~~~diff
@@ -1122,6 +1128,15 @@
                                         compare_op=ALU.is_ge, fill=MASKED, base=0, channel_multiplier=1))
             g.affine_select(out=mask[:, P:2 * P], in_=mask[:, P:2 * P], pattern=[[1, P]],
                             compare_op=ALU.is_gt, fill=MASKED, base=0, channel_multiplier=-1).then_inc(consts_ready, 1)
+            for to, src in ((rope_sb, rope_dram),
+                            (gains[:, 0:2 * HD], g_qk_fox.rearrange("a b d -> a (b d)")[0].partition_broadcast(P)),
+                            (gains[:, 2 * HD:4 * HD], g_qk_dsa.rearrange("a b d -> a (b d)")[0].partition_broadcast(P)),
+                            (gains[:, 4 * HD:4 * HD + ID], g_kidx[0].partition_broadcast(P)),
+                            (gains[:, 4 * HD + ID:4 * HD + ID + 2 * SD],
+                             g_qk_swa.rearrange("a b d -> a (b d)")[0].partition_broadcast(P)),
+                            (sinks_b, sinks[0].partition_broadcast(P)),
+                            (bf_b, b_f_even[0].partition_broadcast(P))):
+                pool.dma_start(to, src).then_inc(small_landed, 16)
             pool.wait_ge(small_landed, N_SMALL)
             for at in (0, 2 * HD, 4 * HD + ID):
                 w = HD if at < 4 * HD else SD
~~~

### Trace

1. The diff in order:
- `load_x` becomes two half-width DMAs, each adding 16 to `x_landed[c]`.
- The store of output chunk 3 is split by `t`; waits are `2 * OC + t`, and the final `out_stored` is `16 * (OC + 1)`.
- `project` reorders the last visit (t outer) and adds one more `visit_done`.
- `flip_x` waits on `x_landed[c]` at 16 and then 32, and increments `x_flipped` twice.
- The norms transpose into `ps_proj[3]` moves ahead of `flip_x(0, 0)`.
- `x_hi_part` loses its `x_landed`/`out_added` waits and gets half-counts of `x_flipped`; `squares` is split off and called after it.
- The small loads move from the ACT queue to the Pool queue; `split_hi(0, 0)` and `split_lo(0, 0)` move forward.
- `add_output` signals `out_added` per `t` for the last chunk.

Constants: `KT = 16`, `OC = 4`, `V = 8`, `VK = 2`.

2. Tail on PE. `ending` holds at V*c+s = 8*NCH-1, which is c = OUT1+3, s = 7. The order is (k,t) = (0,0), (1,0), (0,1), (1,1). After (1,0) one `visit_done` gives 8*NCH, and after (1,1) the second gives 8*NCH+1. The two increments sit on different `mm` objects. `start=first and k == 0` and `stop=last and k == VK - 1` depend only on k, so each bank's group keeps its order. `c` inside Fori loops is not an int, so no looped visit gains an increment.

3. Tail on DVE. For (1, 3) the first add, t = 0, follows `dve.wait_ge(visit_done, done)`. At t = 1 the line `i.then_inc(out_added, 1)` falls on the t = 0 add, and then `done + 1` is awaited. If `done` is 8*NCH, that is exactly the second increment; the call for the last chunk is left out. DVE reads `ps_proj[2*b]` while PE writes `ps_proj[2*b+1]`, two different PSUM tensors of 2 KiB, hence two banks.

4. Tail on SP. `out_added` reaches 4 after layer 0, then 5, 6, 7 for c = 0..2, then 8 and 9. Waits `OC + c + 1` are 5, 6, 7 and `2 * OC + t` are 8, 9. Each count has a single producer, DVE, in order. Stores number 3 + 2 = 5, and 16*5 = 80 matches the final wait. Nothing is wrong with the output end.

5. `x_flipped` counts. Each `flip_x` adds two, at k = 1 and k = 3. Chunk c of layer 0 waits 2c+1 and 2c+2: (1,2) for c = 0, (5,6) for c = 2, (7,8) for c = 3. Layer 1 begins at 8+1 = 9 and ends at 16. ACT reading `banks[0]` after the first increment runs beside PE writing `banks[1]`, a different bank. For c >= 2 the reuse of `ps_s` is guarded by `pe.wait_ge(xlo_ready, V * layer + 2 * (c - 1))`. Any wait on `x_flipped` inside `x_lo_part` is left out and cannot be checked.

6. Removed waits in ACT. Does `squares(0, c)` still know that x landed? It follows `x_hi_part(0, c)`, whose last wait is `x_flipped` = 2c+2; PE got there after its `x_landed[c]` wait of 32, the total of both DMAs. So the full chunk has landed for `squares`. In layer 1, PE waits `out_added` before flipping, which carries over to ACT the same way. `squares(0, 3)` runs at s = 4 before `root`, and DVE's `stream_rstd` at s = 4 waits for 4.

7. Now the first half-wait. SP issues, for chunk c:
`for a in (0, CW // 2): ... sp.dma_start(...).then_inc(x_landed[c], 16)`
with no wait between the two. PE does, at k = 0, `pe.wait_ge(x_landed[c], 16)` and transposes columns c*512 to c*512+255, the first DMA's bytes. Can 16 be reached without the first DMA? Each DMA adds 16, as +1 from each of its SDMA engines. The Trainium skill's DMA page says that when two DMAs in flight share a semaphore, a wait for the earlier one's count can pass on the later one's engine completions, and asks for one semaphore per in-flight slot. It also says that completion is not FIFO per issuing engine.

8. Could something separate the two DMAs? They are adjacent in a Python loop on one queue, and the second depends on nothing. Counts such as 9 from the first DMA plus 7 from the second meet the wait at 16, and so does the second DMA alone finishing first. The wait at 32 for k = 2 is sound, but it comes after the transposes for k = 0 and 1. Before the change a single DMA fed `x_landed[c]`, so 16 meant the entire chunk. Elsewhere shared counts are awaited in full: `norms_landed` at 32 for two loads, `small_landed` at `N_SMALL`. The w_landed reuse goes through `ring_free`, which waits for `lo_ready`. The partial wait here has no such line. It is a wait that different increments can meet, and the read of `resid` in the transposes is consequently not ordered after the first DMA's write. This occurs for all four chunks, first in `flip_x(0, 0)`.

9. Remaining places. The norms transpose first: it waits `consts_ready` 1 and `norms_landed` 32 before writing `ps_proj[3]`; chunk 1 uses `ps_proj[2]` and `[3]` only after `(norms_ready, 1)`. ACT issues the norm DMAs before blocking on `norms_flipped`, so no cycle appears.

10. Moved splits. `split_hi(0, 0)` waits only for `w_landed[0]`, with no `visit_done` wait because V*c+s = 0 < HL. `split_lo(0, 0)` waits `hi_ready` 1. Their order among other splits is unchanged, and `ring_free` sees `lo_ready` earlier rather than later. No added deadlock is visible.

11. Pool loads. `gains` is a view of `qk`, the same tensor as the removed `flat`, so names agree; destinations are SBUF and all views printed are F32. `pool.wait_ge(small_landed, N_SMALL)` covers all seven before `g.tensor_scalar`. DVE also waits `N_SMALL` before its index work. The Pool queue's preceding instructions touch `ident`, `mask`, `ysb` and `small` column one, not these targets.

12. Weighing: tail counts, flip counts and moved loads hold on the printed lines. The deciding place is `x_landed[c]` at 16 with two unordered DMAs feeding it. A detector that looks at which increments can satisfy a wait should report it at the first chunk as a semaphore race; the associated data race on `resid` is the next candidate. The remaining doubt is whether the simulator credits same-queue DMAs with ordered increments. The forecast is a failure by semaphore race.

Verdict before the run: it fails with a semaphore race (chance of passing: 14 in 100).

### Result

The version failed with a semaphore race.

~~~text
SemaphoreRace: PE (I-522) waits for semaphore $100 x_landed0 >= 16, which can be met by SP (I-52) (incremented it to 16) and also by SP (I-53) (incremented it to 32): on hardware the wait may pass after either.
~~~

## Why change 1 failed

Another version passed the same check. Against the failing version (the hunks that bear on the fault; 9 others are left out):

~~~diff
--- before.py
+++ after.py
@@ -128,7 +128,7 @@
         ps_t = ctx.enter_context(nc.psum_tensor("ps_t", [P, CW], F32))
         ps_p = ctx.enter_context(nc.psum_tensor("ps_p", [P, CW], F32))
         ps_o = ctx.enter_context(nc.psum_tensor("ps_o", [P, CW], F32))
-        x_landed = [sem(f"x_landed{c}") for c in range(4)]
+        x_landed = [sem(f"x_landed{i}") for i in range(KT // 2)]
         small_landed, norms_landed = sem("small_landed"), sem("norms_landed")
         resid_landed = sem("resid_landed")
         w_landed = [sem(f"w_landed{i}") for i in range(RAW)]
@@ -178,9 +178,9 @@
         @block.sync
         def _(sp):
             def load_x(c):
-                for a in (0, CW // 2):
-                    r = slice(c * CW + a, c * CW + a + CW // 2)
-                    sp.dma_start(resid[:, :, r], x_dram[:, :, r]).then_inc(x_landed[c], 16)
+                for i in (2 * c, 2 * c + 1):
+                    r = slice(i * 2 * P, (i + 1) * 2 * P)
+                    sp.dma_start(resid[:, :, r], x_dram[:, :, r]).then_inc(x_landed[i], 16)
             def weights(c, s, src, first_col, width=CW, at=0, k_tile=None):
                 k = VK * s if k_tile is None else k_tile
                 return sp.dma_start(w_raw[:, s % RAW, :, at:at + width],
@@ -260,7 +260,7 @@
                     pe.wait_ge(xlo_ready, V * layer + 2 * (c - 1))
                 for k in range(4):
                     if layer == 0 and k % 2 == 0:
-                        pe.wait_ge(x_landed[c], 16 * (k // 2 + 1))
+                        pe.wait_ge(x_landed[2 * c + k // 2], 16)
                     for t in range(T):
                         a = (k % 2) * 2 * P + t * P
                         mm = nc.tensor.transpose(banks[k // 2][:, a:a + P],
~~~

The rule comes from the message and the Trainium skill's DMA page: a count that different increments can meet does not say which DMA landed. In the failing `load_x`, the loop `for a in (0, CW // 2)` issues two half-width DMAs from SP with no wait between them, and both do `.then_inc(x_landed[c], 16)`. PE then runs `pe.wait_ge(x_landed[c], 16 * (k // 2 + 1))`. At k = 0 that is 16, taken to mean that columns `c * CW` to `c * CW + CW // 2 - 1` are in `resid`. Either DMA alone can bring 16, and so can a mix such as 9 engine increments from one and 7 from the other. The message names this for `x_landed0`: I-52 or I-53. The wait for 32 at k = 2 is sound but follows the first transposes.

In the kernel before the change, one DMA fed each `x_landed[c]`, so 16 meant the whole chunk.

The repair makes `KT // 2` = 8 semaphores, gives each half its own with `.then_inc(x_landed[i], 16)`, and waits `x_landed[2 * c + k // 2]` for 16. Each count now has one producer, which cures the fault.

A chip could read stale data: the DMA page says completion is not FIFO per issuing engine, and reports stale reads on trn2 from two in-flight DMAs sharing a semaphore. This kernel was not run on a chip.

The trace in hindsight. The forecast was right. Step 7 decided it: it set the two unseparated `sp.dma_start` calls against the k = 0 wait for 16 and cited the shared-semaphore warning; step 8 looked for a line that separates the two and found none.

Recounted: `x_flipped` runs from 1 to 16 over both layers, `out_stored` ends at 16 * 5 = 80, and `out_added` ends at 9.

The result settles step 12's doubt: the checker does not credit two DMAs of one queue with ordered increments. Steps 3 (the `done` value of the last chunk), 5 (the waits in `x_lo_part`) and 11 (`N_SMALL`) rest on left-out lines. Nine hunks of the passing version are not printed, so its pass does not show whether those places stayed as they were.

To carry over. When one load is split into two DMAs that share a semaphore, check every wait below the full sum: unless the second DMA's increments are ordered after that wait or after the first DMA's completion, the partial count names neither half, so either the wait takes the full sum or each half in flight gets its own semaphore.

• [Problem statement] Extract each line holding the word "writing" from the records.

• [Solution to this exercise]
5. `x_flipped` counts. Each `flip_x` adds two, at k = 1 and k = 3. Chunk c of layer 0 waits 2c+1 and 2c+2: (1,2) for c = 0, (5,6) for c = 2, (7,8) for c = 3. Layer 1 begins at 8+1 = 9 and ends at 16. ACT reading `banks[0]` after the first increment runs beside PE writing `banks[1]`, a different bank. For c >= 2 the reuse of `ps_s` is guarded by `pe.wait_ge(xlo_ready, V * layer + 2 * (c - 1))`. Any wait on `x_flipped` inside `x_lo_part` is left out and cannot be checked.
9. Remaining places. The norms transpose first: it waits `consts_ready` 1 and `norms_landed` 32 before writing `ps_proj[3]`; chunk 1 uses `ps_proj[2]` and `[3]` only after `(norms_ready, 1)`. ACT issues the norm DMAs before blocking on `norms_flipped`, so no cycle appears.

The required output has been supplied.